■ **Work instruction**
Repeat exactly the lines of the entries below from the one with "dist = (q_loc[:, None]" through the one with "return jnp.einsum('bhqs,bshd->bqhd', p.astype(v.dtype), v)", both ends included, and nothing else.

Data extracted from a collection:

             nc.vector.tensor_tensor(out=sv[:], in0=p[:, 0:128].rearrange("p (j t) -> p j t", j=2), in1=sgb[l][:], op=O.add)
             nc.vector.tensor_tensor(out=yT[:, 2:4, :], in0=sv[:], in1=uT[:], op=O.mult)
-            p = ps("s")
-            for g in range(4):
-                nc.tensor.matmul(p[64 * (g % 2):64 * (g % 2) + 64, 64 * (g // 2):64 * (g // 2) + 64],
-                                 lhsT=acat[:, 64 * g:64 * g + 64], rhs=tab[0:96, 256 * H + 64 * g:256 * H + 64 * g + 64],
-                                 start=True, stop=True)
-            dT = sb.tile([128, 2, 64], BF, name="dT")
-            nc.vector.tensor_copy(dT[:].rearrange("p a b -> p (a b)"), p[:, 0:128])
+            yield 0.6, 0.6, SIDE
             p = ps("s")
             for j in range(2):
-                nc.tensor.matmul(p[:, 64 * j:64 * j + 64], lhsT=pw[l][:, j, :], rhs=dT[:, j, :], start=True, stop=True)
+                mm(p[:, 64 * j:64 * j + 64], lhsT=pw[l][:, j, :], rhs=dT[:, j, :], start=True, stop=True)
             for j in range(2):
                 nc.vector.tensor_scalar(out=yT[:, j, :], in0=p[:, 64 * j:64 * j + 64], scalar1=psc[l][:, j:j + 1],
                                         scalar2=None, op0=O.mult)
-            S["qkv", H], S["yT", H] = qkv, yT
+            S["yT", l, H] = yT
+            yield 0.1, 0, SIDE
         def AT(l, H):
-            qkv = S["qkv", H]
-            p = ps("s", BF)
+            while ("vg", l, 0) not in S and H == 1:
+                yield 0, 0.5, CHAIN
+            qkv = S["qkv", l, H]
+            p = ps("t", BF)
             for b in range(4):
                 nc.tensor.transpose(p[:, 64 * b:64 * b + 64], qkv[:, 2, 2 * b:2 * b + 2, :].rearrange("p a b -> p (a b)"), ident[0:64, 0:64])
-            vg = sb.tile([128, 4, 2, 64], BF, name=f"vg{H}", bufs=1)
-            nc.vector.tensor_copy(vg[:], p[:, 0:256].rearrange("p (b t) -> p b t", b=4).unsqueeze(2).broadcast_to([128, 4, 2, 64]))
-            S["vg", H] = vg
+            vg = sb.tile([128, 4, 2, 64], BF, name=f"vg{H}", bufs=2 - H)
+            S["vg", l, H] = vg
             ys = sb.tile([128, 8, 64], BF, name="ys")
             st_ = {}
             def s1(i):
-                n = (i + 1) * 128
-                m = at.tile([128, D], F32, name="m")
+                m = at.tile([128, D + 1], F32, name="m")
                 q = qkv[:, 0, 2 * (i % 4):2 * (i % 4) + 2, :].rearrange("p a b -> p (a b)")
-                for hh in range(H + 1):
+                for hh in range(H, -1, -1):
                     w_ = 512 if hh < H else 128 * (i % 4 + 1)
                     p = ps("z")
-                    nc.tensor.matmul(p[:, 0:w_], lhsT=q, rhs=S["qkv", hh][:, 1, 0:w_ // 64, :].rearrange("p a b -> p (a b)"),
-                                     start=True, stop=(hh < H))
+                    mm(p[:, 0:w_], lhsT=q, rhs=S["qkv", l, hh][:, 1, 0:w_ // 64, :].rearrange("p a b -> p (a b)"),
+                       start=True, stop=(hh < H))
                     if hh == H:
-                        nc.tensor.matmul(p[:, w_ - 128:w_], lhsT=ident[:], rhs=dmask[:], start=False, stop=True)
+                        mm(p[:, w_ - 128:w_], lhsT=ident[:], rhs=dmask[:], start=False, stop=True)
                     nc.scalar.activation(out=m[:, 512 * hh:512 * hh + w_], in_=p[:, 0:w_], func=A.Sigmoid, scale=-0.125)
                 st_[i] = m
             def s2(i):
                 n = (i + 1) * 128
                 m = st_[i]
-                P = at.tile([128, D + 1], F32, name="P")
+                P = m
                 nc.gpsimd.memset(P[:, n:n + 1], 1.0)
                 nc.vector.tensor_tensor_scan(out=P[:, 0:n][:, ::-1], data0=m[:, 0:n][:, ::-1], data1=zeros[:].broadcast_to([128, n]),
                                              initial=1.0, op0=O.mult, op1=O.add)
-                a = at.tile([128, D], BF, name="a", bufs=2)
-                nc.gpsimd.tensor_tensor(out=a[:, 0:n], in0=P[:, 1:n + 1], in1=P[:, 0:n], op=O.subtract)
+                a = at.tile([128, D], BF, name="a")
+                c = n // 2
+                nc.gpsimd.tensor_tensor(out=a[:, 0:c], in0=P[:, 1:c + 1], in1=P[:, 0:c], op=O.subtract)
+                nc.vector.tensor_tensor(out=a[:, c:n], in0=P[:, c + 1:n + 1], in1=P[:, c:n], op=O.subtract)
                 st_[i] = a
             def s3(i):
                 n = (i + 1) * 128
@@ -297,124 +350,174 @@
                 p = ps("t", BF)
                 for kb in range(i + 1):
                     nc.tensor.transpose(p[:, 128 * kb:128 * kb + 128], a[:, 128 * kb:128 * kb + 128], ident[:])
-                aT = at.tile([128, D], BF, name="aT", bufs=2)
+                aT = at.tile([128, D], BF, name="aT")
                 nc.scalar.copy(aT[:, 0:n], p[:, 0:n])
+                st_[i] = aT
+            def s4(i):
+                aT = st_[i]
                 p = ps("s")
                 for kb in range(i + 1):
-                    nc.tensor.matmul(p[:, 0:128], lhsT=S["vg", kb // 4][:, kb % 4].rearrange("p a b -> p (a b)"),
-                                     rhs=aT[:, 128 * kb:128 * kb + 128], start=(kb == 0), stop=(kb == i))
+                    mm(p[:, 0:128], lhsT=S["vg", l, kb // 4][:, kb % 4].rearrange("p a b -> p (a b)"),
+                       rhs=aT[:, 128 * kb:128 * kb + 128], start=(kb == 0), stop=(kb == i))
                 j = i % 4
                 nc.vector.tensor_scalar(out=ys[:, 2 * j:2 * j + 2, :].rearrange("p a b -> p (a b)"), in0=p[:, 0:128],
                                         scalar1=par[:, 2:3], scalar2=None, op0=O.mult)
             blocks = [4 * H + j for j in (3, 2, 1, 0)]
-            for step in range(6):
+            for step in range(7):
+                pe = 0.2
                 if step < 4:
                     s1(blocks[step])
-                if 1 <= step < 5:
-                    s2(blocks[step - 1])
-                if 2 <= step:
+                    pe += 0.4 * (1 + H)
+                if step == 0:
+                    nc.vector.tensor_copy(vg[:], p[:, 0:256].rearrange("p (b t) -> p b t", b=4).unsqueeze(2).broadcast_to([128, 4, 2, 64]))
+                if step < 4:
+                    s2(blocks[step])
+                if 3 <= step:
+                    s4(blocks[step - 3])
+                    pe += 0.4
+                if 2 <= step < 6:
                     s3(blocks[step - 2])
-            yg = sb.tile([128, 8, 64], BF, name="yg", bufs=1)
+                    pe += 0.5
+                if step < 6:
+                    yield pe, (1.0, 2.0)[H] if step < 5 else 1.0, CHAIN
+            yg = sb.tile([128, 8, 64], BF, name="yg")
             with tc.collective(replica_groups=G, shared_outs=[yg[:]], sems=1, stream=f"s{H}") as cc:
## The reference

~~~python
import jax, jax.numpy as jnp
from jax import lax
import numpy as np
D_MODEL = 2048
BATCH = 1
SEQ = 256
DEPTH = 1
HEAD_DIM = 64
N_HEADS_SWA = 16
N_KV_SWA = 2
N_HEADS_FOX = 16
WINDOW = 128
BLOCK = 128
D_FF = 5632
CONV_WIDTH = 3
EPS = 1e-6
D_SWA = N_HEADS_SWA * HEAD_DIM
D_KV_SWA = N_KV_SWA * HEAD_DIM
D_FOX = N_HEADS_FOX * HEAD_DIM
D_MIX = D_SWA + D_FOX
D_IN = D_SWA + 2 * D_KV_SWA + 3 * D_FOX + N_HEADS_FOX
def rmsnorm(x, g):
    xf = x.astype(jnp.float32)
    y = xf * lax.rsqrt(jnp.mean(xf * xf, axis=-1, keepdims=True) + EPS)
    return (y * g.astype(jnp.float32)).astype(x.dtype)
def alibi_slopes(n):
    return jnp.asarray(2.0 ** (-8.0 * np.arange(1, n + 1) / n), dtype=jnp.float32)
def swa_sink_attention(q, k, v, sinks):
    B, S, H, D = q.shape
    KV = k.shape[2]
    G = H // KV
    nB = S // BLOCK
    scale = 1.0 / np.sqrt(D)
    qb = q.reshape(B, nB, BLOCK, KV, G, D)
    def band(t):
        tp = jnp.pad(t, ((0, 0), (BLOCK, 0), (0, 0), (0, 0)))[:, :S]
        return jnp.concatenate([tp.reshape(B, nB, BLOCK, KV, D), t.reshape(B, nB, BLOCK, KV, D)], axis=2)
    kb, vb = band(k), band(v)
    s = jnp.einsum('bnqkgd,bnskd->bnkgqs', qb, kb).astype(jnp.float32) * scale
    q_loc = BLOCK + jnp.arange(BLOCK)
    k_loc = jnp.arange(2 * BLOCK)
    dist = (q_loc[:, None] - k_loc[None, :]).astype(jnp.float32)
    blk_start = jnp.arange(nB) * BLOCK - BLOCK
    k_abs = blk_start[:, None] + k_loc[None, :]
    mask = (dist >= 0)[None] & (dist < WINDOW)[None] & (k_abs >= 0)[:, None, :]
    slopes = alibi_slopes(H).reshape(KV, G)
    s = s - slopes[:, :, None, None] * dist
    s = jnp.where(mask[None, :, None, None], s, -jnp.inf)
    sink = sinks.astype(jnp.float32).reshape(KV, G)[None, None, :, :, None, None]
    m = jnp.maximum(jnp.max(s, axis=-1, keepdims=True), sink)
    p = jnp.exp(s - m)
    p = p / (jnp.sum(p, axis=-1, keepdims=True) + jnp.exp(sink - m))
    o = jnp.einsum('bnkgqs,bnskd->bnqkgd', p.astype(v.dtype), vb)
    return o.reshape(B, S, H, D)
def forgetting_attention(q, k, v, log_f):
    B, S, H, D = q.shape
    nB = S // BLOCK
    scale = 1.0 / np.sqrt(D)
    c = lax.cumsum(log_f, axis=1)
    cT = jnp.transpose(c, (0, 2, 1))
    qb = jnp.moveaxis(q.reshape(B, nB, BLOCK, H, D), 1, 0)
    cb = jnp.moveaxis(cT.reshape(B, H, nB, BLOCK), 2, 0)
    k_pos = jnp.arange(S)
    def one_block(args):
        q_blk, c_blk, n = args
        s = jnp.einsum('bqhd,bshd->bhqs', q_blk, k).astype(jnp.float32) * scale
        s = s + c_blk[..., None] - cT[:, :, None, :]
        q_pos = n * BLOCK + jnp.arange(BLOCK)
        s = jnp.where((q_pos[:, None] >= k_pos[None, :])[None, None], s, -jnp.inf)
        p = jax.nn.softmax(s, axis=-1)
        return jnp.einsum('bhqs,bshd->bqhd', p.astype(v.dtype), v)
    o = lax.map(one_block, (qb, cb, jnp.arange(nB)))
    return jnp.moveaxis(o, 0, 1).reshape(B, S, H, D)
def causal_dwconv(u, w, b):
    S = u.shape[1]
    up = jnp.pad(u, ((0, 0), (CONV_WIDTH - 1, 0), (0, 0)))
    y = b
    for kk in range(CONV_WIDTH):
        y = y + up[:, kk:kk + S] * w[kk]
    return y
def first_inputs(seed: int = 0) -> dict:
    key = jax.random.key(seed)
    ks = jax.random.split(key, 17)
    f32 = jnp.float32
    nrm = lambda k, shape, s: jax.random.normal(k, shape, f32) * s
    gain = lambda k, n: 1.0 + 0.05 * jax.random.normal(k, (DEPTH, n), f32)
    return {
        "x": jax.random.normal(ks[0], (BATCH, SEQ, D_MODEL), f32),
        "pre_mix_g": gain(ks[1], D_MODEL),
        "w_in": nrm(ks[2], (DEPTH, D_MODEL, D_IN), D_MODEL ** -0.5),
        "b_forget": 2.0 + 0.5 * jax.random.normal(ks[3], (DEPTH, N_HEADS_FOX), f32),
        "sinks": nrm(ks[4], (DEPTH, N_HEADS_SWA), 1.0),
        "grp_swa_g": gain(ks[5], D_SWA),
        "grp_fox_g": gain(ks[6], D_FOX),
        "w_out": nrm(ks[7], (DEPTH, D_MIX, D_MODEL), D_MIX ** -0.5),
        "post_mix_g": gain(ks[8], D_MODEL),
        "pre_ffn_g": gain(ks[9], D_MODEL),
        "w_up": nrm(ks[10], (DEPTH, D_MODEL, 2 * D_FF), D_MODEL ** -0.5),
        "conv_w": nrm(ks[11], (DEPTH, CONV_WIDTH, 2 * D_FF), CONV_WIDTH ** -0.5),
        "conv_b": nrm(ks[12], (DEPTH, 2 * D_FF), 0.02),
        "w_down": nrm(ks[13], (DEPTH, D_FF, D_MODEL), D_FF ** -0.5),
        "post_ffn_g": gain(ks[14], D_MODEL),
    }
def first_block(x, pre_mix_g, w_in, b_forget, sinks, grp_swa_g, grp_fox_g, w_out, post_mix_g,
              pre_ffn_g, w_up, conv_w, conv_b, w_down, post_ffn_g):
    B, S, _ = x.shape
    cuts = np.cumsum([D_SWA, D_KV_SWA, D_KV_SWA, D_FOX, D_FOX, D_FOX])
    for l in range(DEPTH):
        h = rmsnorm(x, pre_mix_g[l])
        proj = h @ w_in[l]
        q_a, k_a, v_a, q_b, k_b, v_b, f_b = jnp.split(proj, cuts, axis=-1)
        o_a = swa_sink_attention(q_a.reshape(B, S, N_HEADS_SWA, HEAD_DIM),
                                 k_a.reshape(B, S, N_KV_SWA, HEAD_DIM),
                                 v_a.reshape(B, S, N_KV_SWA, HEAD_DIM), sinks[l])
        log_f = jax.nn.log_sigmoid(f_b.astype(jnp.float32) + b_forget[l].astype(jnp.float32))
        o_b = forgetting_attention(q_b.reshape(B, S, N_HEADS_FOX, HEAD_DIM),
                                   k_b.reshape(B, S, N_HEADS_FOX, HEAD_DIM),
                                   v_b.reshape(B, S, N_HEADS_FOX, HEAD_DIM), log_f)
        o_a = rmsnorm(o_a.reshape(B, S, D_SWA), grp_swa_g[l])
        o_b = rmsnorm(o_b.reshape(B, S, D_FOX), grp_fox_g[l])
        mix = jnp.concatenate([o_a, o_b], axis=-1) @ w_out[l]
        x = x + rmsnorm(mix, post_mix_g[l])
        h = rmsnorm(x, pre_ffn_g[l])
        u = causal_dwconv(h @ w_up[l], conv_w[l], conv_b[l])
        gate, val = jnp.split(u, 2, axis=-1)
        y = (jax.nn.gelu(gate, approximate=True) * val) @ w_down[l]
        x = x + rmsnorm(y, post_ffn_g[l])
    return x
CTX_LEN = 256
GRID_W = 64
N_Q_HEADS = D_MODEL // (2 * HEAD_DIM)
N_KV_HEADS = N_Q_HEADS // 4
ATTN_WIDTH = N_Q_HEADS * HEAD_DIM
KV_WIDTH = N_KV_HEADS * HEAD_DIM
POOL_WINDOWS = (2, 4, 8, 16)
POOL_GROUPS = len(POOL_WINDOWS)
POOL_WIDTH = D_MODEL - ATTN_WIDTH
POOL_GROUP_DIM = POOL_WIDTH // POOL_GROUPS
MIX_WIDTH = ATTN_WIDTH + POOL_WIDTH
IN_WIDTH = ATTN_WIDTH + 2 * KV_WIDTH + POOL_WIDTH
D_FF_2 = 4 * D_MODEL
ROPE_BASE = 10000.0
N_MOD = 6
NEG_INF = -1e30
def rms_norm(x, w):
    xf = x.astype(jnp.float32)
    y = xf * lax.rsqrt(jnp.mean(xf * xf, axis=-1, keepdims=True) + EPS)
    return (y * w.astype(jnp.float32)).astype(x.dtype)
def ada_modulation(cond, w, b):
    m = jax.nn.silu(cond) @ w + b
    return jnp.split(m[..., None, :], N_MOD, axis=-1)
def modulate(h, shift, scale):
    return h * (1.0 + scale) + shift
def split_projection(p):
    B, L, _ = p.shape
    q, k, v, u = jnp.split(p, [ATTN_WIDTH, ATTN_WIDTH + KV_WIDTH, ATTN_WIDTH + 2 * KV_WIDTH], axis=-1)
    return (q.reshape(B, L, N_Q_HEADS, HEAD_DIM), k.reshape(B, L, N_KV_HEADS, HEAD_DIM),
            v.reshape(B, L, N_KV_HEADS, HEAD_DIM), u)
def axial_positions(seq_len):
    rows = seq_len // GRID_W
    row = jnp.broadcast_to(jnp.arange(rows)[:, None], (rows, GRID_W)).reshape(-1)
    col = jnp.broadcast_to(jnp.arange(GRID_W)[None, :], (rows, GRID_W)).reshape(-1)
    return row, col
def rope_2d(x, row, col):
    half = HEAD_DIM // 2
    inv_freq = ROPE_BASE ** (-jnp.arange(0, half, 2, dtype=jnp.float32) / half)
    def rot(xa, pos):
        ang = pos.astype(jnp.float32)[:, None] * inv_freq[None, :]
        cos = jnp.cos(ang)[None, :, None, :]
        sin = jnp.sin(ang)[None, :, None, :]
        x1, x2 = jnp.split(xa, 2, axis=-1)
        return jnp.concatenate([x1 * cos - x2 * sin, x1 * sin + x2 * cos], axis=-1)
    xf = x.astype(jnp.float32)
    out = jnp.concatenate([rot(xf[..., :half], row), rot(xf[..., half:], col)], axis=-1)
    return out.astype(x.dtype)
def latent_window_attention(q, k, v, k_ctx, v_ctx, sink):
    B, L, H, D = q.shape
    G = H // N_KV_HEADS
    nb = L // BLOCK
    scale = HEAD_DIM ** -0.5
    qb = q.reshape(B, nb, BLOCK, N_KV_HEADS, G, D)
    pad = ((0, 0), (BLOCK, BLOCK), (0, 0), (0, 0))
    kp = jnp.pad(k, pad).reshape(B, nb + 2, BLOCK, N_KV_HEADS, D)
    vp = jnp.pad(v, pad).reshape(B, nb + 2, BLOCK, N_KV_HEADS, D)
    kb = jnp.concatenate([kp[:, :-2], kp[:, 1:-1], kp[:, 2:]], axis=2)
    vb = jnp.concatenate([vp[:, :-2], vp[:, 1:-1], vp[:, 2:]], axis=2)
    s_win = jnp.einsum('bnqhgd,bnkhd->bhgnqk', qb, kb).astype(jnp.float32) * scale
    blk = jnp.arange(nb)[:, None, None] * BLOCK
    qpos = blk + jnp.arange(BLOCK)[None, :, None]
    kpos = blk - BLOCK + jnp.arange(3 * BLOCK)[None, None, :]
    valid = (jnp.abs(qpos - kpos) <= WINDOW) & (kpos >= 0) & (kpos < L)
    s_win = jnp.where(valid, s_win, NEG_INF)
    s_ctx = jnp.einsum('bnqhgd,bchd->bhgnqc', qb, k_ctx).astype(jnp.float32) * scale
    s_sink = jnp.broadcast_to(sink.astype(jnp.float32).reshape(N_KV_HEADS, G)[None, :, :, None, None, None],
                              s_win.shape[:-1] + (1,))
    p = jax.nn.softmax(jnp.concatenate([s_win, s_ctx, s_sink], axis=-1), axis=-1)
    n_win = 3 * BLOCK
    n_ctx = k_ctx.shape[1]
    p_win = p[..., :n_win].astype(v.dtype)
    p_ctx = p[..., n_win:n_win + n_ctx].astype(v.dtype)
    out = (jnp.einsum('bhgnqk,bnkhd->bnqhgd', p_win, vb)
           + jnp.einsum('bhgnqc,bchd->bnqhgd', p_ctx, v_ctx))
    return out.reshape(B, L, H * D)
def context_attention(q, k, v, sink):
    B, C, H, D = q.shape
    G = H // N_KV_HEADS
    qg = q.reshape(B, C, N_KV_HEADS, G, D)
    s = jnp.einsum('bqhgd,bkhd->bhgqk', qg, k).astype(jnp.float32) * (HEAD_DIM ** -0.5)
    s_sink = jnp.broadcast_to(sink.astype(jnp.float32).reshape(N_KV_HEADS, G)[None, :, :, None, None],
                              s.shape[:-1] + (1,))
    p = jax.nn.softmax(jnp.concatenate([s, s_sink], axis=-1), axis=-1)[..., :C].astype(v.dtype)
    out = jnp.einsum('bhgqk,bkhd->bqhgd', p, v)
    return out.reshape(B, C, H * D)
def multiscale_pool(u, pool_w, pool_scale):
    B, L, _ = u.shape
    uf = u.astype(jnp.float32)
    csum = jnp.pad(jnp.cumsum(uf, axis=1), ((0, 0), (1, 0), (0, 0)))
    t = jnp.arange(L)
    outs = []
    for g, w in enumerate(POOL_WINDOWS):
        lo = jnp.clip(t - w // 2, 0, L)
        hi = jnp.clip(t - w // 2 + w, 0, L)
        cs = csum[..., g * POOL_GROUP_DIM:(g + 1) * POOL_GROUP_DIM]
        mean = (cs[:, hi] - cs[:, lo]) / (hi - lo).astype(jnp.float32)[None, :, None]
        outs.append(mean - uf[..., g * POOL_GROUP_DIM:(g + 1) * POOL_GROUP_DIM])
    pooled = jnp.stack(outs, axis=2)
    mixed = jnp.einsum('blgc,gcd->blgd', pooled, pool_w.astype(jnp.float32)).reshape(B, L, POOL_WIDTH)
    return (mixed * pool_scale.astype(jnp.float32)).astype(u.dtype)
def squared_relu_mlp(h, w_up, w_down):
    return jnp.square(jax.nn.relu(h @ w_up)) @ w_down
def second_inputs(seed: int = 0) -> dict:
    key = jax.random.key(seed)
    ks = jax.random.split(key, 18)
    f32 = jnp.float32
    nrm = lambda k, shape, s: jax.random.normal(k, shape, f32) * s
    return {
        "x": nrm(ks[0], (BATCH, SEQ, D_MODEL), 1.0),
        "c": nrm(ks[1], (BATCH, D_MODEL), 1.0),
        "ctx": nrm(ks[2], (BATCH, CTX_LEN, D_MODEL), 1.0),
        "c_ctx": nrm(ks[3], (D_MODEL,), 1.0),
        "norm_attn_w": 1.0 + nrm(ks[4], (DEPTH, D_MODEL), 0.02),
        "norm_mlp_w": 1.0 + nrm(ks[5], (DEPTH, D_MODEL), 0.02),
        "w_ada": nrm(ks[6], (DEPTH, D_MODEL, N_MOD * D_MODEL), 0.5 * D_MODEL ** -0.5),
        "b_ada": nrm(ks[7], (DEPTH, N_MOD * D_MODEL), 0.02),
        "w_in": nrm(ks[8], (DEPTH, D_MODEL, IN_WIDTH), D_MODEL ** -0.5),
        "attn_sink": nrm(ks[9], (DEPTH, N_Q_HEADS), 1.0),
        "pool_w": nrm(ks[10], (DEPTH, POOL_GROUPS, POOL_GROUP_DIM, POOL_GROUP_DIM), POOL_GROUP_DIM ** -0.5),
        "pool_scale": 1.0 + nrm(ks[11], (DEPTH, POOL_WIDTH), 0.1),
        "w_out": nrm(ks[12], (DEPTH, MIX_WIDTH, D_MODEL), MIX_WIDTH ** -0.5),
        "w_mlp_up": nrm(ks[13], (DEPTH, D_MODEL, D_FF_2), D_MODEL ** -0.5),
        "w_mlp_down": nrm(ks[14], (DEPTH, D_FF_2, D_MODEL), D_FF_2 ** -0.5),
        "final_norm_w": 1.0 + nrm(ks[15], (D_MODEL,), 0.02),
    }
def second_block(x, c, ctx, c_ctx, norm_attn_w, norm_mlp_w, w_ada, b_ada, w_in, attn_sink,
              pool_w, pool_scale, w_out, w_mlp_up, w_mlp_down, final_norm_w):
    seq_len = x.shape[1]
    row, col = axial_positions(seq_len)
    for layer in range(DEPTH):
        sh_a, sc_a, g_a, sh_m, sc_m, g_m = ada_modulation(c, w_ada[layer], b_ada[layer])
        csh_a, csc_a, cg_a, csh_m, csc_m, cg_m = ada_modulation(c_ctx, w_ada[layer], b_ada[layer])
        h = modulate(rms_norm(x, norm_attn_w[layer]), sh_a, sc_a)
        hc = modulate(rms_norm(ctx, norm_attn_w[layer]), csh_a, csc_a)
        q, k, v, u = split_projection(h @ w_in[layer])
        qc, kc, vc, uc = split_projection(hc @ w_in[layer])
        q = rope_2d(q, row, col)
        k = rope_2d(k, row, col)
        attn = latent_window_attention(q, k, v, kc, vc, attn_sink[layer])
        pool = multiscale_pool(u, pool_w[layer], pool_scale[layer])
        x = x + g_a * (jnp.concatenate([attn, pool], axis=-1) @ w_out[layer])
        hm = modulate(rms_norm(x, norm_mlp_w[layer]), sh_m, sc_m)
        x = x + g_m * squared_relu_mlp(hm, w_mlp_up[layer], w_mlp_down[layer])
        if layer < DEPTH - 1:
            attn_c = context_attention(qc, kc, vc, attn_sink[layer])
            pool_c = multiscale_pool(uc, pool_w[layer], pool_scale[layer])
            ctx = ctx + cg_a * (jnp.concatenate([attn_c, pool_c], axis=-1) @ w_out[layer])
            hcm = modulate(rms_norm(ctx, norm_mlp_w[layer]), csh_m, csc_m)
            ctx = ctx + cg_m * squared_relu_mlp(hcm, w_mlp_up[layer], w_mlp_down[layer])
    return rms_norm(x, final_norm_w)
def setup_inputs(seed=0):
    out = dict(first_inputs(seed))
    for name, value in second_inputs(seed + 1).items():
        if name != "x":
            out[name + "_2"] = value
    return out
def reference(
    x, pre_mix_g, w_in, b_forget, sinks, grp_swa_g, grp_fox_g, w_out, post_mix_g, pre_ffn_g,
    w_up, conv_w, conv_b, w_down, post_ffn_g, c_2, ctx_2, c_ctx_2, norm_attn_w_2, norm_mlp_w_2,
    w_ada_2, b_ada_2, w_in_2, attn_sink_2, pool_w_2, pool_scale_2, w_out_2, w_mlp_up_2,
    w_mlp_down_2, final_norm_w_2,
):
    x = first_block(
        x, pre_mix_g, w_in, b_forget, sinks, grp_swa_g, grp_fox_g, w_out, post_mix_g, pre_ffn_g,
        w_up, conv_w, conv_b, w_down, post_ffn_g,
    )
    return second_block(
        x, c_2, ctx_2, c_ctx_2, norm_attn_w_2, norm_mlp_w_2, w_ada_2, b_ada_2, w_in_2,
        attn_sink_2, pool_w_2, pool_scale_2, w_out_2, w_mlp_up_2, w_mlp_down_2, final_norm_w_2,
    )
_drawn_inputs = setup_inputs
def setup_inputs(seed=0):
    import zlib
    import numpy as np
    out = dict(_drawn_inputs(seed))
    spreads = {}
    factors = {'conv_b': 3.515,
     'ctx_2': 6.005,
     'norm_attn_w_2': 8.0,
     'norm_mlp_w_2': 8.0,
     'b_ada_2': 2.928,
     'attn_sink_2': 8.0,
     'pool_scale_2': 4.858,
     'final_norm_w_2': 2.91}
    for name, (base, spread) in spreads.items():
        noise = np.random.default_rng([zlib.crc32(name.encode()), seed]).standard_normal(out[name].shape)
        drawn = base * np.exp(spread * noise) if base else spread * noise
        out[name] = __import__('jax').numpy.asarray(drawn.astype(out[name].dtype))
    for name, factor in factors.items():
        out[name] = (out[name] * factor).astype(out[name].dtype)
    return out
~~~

■ **Task response**
    dist = (q_loc[:, None] - k_loc[None, :]).astype(jnp.float32)
    blk_start = jnp.arange(nB) * BLOCK - BLOCK
    k_abs = blk_start[:, None] + k_loc[None, :]
    mask = (dist >= 0)[None] & (dist < WINDOW)[None] & (k_abs >= 0)[:, None, :]
    slopes = alibi_slopes(H).reshape(KV, G)
    s = s - slopes[:, :, None, None] * dist
    s = jnp.where(mask[None, :, None, None], s, -jnp.inf)
    sink = sinks.astype(jnp.float32).reshape(KV, G)[None, None, :, :, None, None]
    m = jnp.maximum(jnp.max(s, axis=-1, keepdims=True), sink)
    p = jnp.exp(s - m)
    p = p / (jnp.sum(p, axis=-1, keepdims=True) + jnp.exp(sink - m))
    o = jnp.einsum('bnkgqs,bnskd->bnqkgd', p.astype(v.dtype), vb)
    return o.reshape(B, S, H, D)
def forgetting_attention(q, k, v, log_f):
    B, S, H, D = q.shape
    nB = S // BLOCK
    scale = 1.0 / np.sqrt(D)
    c = lax.cumsum(log_f, axis=1)
    cT = jnp.transpose(c, (0, 2, 1))
    qb = jnp.moveaxis(q.reshape(B, nB, BLOCK, H, D), 1, 0)
    cb = jnp.moveaxis(cT.reshape(B, H, nB, BLOCK), 2, 0)
    k_pos = jnp.arange(S)
    def one_block(args):
        q_blk, c_blk, n = args
        s = jnp.einsum('bqhd,bshd->bhqs', q_blk, k).astype(jnp.float32) * scale
        s = s + c_blk[..., None] - cT[:, :, None, :]
        q_pos = n * BLOCK + jnp.arange(BLOCK)
        s = jnp.where((q_pos[:, None] >= k_pos[None, :])[None, None], s, -jnp.inf)
        p = jax.nn.softmax(s, axis=-1)
        return jnp.einsum('bhqs,bshd->bqhd', p.astype(v.dtype), v)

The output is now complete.